Within this listing, how many lines include the word "shape"? Only the number should be given.
[Opening Material provided section]
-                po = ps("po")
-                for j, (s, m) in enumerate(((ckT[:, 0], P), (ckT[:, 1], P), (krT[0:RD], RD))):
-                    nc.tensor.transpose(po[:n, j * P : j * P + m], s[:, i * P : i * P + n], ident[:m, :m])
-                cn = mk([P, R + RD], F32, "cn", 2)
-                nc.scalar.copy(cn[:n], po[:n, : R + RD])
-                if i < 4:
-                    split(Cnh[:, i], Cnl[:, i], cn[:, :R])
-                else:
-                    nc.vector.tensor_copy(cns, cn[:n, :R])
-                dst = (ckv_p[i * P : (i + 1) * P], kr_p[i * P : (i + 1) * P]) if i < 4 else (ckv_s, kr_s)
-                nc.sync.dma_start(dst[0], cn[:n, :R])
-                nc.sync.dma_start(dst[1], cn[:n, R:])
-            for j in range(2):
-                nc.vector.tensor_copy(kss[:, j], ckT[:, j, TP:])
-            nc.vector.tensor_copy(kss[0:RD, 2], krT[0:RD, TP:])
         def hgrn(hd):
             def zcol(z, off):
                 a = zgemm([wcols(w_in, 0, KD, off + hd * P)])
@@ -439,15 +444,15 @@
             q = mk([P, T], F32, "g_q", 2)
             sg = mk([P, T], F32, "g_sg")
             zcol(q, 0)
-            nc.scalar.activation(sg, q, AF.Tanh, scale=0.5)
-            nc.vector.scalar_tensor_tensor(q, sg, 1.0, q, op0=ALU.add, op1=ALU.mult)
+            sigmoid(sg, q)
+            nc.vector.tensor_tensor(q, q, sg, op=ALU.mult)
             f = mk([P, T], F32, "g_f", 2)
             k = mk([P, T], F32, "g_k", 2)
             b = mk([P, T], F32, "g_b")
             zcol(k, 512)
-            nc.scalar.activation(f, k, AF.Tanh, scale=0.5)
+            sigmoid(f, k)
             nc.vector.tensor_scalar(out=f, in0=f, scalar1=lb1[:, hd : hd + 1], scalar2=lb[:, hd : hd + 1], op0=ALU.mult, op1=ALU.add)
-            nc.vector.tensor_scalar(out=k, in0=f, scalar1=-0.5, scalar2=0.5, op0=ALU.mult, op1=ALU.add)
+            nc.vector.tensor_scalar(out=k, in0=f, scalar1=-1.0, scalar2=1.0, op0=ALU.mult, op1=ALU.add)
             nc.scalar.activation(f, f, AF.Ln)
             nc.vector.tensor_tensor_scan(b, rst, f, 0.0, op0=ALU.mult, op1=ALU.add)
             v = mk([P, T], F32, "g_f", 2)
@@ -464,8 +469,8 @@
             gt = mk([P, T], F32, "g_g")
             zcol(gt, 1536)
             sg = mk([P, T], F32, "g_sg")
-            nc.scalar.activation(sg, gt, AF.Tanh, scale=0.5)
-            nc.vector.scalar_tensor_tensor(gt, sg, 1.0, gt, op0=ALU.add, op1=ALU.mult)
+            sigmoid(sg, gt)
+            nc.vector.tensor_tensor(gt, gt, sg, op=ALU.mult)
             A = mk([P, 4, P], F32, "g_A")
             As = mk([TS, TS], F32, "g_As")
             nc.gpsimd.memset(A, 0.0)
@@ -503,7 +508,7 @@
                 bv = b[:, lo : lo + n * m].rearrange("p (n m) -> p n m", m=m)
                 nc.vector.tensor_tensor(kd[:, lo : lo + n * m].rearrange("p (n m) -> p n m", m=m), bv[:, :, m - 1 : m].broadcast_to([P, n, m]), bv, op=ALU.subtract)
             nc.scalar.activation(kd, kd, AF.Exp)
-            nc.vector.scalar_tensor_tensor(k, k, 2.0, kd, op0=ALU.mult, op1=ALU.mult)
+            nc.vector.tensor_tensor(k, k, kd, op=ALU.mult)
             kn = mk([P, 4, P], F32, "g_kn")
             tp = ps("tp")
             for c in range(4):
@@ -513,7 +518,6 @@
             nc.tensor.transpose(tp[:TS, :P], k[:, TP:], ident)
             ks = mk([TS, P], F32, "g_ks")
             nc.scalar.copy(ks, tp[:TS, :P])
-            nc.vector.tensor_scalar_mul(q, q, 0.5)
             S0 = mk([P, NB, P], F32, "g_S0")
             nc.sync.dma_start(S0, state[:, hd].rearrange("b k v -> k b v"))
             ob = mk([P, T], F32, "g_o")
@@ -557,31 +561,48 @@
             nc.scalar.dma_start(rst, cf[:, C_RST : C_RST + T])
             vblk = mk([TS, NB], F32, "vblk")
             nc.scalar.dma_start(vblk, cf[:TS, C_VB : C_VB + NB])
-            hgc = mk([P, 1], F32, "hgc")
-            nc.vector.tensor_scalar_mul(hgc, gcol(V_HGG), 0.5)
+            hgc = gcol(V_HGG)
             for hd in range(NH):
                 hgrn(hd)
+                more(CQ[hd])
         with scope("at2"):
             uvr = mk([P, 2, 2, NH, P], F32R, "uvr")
[Closing Material provided section]
[Opening Material provided section]
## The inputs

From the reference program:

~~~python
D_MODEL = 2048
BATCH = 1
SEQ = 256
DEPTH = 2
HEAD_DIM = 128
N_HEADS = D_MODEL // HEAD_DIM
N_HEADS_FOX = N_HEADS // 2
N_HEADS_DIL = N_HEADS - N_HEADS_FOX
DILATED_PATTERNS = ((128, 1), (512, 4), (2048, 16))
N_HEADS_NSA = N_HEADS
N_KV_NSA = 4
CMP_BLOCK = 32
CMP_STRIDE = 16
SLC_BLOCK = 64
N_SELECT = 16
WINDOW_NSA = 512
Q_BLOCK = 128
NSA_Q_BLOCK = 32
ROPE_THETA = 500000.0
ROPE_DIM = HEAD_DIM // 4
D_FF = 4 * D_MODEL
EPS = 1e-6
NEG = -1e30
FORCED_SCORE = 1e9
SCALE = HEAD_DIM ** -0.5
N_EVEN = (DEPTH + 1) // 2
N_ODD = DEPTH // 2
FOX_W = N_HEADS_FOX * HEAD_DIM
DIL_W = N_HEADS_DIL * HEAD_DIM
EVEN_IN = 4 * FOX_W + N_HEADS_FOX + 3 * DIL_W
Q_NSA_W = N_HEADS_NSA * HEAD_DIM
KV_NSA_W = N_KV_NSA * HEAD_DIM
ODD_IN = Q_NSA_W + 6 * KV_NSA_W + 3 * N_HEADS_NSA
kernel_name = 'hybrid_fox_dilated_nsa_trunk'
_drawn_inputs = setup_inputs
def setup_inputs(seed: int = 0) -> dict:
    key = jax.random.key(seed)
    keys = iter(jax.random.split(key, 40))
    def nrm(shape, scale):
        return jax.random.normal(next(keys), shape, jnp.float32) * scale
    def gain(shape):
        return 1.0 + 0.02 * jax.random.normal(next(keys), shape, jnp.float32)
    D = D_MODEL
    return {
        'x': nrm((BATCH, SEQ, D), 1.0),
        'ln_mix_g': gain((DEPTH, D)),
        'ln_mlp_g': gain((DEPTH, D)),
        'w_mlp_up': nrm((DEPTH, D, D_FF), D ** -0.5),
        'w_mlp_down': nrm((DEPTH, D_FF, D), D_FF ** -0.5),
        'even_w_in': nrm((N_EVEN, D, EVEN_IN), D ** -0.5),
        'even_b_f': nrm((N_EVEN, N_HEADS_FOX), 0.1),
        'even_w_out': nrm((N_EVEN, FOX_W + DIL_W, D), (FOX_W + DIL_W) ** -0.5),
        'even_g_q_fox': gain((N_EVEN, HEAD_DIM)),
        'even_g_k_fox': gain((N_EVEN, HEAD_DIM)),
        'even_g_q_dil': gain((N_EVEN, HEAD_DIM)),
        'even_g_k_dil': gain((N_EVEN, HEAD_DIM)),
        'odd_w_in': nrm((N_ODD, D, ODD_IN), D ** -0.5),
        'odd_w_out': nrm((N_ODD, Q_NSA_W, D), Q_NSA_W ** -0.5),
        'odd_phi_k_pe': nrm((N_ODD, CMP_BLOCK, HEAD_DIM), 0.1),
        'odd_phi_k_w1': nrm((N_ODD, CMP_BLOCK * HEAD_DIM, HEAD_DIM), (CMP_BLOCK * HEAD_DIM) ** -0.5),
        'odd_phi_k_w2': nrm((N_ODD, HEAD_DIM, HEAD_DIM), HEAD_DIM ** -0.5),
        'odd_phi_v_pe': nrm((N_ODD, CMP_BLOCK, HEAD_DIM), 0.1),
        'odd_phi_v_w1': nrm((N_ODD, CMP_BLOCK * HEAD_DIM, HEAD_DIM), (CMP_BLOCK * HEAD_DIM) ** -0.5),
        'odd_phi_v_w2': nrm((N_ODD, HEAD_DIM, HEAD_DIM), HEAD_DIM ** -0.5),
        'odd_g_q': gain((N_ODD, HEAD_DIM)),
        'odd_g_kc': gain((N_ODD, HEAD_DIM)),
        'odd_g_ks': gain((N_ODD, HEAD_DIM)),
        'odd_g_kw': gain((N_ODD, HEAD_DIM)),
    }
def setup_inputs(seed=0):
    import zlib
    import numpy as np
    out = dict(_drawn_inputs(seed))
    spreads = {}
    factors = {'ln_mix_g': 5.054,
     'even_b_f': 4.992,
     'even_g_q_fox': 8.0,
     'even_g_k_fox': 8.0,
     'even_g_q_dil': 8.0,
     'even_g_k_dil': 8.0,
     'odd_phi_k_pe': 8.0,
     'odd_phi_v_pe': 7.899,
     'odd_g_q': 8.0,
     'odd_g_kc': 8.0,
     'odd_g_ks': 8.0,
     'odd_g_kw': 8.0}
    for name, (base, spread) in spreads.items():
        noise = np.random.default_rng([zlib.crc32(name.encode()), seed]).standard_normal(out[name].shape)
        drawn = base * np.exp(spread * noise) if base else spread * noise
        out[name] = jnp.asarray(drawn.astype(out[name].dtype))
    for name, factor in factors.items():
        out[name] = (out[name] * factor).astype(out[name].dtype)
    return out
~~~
[Closing Material provided section]
Answer section: 5